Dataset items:
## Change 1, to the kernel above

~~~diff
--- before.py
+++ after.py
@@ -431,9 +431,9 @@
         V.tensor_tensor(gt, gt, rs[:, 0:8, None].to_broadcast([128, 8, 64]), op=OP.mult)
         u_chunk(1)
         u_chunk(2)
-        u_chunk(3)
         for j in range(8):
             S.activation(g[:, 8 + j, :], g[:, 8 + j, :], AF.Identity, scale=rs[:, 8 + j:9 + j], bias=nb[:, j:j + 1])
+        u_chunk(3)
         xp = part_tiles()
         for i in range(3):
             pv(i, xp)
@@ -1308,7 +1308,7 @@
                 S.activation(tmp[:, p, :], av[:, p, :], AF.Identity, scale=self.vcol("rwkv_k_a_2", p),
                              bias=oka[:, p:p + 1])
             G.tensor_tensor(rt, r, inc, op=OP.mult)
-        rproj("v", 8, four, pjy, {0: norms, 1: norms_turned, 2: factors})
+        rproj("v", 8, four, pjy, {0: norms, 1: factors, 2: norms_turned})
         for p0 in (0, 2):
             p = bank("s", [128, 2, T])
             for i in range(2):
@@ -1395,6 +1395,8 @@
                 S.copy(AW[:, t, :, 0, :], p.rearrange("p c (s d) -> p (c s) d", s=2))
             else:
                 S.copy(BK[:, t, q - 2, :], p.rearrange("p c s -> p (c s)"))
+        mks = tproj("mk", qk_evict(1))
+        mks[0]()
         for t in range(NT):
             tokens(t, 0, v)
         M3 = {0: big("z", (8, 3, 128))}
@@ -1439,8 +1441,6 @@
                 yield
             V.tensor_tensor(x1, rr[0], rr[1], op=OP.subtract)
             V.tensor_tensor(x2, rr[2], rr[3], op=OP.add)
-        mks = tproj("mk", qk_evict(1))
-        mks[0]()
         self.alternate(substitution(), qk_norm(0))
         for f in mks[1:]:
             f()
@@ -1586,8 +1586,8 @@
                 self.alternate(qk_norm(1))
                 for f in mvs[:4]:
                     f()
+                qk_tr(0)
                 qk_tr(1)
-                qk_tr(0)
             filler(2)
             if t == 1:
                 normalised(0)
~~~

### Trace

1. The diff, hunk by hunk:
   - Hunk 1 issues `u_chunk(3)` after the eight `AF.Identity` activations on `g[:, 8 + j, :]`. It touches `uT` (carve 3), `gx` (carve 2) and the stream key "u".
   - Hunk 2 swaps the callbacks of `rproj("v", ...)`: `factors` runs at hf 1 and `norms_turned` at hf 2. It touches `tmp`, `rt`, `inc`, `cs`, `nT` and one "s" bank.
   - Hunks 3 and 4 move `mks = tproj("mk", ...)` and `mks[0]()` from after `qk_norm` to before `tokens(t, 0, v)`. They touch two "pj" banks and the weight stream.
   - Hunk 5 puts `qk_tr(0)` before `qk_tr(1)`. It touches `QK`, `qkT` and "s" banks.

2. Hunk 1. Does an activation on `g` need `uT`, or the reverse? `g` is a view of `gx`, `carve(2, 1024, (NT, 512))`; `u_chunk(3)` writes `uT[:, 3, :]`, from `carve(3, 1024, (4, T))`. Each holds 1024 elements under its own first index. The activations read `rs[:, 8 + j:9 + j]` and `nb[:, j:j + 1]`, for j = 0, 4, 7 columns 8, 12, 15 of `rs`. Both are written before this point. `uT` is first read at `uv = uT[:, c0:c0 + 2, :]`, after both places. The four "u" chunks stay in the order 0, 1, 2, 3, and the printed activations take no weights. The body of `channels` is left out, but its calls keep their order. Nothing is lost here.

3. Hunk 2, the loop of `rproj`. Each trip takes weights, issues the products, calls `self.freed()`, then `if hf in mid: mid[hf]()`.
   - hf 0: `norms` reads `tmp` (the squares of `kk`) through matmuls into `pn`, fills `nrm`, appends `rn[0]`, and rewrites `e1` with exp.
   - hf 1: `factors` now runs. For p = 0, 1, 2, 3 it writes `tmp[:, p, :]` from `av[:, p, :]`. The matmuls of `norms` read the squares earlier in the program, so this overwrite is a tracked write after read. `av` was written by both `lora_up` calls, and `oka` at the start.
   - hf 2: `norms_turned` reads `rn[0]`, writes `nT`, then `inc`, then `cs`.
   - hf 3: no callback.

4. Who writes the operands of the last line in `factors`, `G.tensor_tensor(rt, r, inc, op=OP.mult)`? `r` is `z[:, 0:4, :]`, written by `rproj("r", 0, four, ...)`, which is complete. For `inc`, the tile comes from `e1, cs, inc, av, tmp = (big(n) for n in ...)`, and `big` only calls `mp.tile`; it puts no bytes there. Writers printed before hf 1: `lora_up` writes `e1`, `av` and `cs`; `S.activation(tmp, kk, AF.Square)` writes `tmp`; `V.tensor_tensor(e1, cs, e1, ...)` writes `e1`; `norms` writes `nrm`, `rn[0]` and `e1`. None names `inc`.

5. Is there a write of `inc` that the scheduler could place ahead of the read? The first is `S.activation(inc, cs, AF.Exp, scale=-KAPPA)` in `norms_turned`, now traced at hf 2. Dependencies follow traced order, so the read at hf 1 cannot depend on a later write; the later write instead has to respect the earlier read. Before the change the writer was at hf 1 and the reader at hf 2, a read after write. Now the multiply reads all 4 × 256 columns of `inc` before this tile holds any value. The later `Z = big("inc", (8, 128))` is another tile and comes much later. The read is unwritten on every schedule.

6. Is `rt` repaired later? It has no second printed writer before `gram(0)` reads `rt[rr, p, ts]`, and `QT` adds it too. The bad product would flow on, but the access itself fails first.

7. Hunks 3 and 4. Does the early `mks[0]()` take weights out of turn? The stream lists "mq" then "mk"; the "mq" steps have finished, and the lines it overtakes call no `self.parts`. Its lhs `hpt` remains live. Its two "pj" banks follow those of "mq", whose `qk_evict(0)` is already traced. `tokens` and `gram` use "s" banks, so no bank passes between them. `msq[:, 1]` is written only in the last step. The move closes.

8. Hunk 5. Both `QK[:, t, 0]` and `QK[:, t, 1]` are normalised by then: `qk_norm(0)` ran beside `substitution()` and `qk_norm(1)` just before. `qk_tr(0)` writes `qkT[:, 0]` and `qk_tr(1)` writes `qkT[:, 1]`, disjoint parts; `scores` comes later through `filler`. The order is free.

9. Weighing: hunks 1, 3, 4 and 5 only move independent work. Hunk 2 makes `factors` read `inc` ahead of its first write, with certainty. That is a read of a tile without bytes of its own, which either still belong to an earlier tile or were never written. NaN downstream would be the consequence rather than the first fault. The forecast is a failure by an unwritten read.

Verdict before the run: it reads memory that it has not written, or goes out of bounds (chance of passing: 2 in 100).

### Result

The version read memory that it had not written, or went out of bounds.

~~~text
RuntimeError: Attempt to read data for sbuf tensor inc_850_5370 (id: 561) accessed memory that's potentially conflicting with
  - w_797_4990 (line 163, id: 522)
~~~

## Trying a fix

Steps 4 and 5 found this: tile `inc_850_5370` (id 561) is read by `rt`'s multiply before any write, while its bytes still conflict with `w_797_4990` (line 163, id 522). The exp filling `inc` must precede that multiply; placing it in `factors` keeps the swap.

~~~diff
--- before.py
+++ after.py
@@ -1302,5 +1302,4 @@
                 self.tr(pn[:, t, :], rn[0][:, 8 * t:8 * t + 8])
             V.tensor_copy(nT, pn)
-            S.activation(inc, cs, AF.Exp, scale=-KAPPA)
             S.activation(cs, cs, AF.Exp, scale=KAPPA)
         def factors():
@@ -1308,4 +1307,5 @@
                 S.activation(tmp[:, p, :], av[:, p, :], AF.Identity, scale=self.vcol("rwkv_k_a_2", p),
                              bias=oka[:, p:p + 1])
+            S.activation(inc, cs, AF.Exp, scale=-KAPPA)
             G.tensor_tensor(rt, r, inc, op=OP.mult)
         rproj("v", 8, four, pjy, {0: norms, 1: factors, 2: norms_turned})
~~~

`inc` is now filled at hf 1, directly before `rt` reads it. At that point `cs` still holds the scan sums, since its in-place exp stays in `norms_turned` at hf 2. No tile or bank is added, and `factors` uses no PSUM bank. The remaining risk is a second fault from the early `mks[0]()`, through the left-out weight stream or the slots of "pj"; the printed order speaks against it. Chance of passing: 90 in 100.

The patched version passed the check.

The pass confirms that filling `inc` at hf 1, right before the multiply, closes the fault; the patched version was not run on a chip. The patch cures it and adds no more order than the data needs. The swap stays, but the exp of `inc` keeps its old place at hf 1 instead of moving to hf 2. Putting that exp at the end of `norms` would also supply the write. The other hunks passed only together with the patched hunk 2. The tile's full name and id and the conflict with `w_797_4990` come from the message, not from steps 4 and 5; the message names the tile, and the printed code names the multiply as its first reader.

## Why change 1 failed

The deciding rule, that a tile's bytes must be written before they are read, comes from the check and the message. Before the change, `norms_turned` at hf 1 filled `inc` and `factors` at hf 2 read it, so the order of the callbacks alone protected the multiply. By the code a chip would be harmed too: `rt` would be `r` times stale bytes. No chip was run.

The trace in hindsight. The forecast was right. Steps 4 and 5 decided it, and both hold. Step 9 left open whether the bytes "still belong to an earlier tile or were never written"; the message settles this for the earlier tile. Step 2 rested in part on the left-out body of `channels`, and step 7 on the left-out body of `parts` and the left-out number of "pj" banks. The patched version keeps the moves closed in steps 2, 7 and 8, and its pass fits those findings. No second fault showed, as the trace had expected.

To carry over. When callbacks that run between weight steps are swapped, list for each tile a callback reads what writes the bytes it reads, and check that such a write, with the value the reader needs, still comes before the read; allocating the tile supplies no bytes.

EXERCISE BRIEF —
The expected answer is a copy of each line above containing "issues".

EXERCISE SOLUTION —
   - Hunk 1 issues `u_chunk(3)` after the eight `AF.Identity` activations on `g[:, 8 + j, :]`. It touches `uT` (carve 3), `gx` (carve 2) and the stream key "u".
3. Hunk 2, the loop of `rproj`. Each trip takes weights, issues the products, calls `self.freed()`, then `if hf in mid: mid[hf]()`.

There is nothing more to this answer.